What is being asked
Each line in the entries below that holds the string "copies" must be copied.

Data for this task

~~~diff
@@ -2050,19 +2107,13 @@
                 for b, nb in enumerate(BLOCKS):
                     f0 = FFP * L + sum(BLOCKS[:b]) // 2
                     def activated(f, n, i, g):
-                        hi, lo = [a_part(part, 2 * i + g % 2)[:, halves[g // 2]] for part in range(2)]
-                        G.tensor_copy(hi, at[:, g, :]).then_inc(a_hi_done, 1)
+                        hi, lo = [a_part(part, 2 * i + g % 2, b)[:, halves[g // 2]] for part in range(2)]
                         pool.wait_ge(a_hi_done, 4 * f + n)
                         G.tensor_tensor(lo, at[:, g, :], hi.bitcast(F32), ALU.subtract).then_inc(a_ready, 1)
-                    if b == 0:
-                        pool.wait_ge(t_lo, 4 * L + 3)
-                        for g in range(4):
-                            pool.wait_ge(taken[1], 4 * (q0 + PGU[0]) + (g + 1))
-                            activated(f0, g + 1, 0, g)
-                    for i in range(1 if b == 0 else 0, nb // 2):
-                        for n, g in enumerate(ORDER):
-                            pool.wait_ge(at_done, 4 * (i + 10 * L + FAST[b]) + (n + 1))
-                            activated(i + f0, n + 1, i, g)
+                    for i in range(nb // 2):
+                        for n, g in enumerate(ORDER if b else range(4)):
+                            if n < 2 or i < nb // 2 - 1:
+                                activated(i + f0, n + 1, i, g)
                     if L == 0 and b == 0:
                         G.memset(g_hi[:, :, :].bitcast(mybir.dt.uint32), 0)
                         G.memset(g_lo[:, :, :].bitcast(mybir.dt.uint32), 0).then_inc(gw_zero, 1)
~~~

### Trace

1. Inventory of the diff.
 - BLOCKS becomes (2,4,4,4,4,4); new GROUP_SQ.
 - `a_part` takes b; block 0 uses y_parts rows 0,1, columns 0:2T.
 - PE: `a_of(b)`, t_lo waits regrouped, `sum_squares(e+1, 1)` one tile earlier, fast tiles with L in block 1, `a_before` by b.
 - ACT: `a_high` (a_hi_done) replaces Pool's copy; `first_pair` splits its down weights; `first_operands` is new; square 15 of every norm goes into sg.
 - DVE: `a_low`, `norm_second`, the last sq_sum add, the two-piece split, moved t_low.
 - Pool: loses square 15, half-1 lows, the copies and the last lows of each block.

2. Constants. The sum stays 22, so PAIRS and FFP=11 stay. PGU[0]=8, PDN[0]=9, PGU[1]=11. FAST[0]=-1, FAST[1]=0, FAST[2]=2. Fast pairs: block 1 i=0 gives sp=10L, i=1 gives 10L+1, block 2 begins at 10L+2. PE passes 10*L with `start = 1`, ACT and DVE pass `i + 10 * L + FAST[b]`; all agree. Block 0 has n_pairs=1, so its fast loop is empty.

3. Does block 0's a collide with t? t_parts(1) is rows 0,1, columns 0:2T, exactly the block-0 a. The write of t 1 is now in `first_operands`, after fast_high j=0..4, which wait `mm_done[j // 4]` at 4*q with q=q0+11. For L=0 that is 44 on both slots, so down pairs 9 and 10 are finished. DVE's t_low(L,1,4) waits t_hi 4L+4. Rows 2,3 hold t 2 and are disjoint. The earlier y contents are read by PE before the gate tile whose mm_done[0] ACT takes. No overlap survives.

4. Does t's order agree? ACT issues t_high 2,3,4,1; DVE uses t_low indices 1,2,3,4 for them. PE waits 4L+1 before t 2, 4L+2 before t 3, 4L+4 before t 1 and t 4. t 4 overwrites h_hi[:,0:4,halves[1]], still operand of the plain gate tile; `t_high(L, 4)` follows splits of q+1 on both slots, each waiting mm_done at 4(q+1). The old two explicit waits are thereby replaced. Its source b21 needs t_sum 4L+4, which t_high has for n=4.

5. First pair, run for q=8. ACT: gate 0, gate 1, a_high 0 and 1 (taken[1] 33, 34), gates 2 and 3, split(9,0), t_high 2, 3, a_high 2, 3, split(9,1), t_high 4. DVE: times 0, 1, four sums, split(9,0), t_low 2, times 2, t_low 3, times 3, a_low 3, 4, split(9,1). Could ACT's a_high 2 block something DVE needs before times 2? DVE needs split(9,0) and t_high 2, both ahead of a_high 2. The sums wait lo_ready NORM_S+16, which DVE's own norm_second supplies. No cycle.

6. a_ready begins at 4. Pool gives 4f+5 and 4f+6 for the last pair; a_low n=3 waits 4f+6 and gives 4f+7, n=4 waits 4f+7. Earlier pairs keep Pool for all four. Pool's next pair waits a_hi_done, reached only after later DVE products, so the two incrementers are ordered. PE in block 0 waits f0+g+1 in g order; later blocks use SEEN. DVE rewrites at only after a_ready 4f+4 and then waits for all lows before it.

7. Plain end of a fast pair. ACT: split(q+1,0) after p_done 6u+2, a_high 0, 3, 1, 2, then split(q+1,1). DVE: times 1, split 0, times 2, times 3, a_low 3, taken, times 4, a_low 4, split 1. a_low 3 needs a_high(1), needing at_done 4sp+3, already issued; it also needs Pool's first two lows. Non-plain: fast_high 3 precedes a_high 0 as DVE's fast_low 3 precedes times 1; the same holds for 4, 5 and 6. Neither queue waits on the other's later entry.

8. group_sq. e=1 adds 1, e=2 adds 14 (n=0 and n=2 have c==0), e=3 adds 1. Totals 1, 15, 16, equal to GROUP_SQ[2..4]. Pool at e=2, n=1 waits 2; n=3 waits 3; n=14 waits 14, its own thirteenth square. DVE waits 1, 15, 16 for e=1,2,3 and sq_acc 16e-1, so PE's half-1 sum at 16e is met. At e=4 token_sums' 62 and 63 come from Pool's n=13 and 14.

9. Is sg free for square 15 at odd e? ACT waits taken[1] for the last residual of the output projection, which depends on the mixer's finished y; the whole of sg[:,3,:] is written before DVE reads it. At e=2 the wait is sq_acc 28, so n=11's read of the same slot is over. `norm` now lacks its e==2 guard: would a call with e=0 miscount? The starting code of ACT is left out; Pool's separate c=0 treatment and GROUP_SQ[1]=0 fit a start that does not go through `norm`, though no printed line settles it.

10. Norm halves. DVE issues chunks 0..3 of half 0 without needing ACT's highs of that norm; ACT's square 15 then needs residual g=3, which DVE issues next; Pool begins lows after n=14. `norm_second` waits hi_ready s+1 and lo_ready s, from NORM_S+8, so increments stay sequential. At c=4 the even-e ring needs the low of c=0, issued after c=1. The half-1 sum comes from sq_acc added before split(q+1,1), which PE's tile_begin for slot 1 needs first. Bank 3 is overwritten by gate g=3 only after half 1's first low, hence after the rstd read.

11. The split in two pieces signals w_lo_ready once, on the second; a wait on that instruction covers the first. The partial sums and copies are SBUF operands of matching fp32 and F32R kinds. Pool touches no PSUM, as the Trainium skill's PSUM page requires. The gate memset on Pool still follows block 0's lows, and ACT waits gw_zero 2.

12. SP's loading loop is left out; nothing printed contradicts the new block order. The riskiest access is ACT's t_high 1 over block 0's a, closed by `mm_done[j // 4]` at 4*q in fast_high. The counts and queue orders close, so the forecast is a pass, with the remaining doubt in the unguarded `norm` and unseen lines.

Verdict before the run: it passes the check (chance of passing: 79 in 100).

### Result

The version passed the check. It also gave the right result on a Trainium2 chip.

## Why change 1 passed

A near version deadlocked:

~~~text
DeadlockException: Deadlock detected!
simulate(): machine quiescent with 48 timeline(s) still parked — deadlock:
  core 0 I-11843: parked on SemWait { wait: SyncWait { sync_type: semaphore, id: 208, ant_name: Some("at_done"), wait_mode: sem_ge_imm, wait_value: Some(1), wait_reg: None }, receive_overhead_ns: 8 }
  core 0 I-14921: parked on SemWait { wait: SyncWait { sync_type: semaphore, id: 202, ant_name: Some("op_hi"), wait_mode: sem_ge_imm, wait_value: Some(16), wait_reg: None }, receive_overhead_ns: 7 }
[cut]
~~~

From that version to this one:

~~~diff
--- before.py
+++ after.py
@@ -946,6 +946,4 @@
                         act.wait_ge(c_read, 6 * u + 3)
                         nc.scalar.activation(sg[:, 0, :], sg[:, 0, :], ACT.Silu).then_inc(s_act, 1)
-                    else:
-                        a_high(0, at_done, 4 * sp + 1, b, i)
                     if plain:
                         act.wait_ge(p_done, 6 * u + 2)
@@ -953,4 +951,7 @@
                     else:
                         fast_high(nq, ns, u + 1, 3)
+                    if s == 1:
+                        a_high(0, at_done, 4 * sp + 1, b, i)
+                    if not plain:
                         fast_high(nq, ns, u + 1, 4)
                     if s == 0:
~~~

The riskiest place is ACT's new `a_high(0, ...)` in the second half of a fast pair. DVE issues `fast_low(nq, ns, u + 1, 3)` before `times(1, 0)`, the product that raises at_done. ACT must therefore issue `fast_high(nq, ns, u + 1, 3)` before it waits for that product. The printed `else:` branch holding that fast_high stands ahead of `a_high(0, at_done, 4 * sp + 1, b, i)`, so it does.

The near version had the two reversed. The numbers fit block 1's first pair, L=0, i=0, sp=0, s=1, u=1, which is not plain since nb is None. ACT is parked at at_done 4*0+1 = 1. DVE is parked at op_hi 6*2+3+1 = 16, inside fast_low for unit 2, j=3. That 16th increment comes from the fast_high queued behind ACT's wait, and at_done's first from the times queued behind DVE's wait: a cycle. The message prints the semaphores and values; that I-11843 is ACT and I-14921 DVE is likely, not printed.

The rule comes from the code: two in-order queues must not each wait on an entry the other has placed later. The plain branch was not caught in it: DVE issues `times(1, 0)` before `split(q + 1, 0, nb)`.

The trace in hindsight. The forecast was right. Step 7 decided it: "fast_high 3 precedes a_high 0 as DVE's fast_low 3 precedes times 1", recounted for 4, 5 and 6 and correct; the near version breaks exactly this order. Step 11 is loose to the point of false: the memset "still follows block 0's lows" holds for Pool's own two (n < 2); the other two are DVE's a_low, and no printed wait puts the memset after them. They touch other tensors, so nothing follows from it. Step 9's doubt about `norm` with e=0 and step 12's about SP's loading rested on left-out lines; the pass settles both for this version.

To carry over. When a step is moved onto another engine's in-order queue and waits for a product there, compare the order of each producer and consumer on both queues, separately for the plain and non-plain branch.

Output
 - Pool: loses square 15, half-1 lows, the copies and the last lows of each block.
11. The split in two pieces signals w_lo_ready once, on the second; a wait on that instruction covers the first. The partial sums and copies are SBUF operands of matching fp32 and F32R kinds. Pool touches no PSUM, as the Trainium skill's PSUM page requires. The gate memset on Pool still follows block 0's lows, and ACT waits gw_zero 2.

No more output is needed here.